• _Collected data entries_
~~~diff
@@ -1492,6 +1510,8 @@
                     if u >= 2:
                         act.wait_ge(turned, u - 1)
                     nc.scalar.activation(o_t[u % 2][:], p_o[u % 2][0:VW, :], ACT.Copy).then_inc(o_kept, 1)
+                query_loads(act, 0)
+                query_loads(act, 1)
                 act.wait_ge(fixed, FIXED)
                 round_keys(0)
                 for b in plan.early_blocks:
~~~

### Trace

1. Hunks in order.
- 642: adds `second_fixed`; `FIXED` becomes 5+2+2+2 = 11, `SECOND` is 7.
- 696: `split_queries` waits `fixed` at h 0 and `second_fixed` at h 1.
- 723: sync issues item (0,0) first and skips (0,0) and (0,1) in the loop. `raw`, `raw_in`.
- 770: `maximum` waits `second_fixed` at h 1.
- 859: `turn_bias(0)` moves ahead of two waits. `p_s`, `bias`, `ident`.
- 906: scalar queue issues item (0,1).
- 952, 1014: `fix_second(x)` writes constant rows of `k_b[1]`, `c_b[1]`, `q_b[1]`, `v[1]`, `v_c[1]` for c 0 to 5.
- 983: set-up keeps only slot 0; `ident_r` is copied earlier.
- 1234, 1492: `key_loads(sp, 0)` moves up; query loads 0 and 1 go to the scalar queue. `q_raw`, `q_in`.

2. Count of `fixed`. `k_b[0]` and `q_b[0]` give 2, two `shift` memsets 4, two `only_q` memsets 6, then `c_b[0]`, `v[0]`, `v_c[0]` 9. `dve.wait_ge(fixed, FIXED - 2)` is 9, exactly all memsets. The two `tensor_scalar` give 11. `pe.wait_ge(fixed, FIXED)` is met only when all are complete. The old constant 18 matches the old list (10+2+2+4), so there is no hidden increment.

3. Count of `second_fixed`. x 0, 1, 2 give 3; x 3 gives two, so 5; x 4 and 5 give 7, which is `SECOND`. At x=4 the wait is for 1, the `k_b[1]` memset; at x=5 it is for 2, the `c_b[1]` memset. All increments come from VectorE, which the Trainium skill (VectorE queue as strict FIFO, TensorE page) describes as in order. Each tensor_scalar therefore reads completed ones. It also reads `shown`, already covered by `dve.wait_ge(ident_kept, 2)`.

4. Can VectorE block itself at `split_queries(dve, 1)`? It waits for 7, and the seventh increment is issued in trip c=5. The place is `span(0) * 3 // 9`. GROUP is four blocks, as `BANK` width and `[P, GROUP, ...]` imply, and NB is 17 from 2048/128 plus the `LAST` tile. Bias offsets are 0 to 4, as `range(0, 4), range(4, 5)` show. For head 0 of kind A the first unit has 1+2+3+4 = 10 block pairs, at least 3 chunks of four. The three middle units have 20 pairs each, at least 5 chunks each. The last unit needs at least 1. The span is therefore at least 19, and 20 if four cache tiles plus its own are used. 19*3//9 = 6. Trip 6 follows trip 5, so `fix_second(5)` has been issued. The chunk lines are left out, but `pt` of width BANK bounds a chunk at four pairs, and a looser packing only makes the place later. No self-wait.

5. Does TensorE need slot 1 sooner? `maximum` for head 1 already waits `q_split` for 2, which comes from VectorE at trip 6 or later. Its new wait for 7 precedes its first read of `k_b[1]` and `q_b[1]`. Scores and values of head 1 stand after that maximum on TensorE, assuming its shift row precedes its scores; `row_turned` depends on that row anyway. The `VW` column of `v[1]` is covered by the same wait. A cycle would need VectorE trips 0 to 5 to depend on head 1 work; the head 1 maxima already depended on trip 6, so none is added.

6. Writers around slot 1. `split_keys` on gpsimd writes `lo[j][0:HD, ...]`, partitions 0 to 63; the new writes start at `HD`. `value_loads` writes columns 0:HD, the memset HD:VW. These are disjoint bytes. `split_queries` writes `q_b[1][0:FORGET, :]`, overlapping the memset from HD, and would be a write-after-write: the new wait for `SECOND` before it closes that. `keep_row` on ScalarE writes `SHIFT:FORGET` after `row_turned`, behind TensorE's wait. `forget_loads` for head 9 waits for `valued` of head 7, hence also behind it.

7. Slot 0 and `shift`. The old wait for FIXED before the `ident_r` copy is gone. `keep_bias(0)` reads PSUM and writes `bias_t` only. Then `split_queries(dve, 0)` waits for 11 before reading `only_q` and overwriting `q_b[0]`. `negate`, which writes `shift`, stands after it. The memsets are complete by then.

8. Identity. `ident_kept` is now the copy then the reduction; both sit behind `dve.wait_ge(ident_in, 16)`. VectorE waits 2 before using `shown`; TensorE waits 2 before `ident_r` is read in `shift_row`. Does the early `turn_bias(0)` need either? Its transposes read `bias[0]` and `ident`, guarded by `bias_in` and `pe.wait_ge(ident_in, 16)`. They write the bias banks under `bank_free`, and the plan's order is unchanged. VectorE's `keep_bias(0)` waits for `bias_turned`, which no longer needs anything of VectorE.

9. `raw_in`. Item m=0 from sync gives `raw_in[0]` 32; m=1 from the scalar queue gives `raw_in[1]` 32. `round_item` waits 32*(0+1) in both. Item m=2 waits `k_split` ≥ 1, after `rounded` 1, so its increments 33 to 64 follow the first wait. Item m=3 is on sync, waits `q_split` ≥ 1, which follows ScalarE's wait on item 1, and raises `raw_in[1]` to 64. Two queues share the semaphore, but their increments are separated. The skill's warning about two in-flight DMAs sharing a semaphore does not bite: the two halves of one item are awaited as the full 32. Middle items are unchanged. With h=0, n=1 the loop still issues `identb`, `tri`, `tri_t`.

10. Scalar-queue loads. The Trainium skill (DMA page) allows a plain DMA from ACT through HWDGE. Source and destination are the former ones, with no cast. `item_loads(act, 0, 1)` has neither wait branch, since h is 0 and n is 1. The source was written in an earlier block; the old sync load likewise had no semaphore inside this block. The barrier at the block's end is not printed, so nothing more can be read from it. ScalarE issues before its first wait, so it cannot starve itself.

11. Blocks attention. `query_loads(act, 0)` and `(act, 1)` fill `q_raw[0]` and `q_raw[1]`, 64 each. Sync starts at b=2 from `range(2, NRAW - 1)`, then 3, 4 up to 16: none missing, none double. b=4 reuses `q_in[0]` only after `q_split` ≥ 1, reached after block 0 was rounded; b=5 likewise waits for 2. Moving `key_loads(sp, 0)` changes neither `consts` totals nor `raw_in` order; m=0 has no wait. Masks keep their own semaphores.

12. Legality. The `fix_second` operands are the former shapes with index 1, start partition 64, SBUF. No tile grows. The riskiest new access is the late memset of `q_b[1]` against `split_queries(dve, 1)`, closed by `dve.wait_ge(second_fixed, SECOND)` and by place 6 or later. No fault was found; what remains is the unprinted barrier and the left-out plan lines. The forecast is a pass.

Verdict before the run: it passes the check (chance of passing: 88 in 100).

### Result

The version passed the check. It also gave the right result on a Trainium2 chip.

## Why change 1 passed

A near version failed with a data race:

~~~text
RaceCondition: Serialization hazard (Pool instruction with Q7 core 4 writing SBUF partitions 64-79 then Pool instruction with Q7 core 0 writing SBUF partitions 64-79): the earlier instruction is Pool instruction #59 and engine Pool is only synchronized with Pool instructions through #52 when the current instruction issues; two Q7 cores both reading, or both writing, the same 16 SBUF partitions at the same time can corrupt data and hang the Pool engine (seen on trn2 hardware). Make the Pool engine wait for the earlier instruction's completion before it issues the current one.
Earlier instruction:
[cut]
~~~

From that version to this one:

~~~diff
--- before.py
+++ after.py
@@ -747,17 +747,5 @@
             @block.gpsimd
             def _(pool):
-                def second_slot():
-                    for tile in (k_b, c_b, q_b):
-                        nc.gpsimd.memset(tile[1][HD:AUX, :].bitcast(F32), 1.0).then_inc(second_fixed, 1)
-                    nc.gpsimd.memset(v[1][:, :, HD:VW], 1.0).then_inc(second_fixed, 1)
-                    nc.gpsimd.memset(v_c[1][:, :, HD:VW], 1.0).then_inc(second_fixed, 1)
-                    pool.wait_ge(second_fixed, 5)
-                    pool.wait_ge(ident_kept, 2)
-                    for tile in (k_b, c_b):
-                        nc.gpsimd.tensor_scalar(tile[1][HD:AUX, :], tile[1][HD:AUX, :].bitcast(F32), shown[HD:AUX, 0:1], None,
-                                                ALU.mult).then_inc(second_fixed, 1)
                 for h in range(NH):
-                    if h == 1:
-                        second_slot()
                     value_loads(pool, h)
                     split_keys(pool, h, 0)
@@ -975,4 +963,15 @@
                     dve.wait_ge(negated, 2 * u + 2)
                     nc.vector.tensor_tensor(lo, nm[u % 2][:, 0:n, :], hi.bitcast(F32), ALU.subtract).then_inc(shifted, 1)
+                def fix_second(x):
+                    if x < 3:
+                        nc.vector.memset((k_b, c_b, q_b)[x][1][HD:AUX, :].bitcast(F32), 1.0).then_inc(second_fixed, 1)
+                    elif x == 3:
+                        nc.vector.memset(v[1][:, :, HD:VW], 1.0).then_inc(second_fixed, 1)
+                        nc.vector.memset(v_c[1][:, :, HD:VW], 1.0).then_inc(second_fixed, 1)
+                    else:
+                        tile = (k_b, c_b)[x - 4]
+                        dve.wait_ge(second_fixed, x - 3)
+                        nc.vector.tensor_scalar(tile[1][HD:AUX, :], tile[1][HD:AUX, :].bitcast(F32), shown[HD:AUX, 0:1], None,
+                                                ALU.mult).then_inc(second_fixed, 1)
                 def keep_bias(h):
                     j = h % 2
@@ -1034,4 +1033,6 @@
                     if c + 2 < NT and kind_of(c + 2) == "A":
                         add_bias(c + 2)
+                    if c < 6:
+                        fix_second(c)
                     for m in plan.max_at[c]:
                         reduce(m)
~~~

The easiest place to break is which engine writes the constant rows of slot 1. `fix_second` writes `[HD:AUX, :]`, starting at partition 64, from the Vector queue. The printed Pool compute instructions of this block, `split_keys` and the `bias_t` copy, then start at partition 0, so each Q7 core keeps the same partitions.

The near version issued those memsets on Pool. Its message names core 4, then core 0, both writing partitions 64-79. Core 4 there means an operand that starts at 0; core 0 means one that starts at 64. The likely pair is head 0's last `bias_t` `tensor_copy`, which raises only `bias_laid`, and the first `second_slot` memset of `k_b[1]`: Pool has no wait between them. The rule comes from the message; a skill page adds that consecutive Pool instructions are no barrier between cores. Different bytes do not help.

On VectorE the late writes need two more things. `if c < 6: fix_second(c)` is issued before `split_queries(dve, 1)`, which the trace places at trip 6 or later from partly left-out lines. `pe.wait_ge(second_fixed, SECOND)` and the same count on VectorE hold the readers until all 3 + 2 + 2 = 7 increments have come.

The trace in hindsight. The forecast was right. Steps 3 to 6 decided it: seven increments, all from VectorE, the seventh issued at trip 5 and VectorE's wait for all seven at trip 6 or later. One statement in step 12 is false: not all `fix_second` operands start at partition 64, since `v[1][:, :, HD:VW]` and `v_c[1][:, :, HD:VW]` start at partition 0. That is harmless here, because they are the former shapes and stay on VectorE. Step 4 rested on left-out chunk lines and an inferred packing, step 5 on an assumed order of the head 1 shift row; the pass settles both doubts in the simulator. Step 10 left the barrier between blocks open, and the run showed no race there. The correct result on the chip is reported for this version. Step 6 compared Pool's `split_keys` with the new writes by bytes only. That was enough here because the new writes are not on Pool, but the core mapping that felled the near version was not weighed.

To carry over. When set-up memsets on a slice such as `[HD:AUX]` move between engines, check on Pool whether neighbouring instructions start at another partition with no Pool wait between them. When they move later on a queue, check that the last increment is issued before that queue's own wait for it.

• _How to complete this task_
Only lines containing the string "neither" are needed. Pull each of them out of the records above.

• _Task result_
10. Scalar-queue loads. The Trainium skill (DMA page) allows a plain DMA from ACT through HWDGE. Source and destination are the former ones, with no cast. `item_loads(act, 0, 1)` has neither wait branch, since h is 0 and n is 1. The source was written in an earlier block; the old sync load likewise had no semaphore inside this block. The barrier at the block's end is not printed, so nothing more can be read from it. ScalarE issues before its first wait, so it cannot starve itself.
11. Blocks attention. `query_loads(act, 0)` and `(act, 1)` fill `q_raw[0]` and `q_raw[1]`, 64 each. Sync starts at b=2 from `range(2, NRAW - 1)`, then 3, 4 up to 16: none missing, none double. b=4 reuses `q_in[0]` only after `q_split` ≥ 1, reached after block 0 was rounded; b=5 likewise waits for 2. Moving `key_loads(sp, 0)` changes neither `consts` totals nor `raw_in` order; m=0 has no wait. Masks keep their own semaphores.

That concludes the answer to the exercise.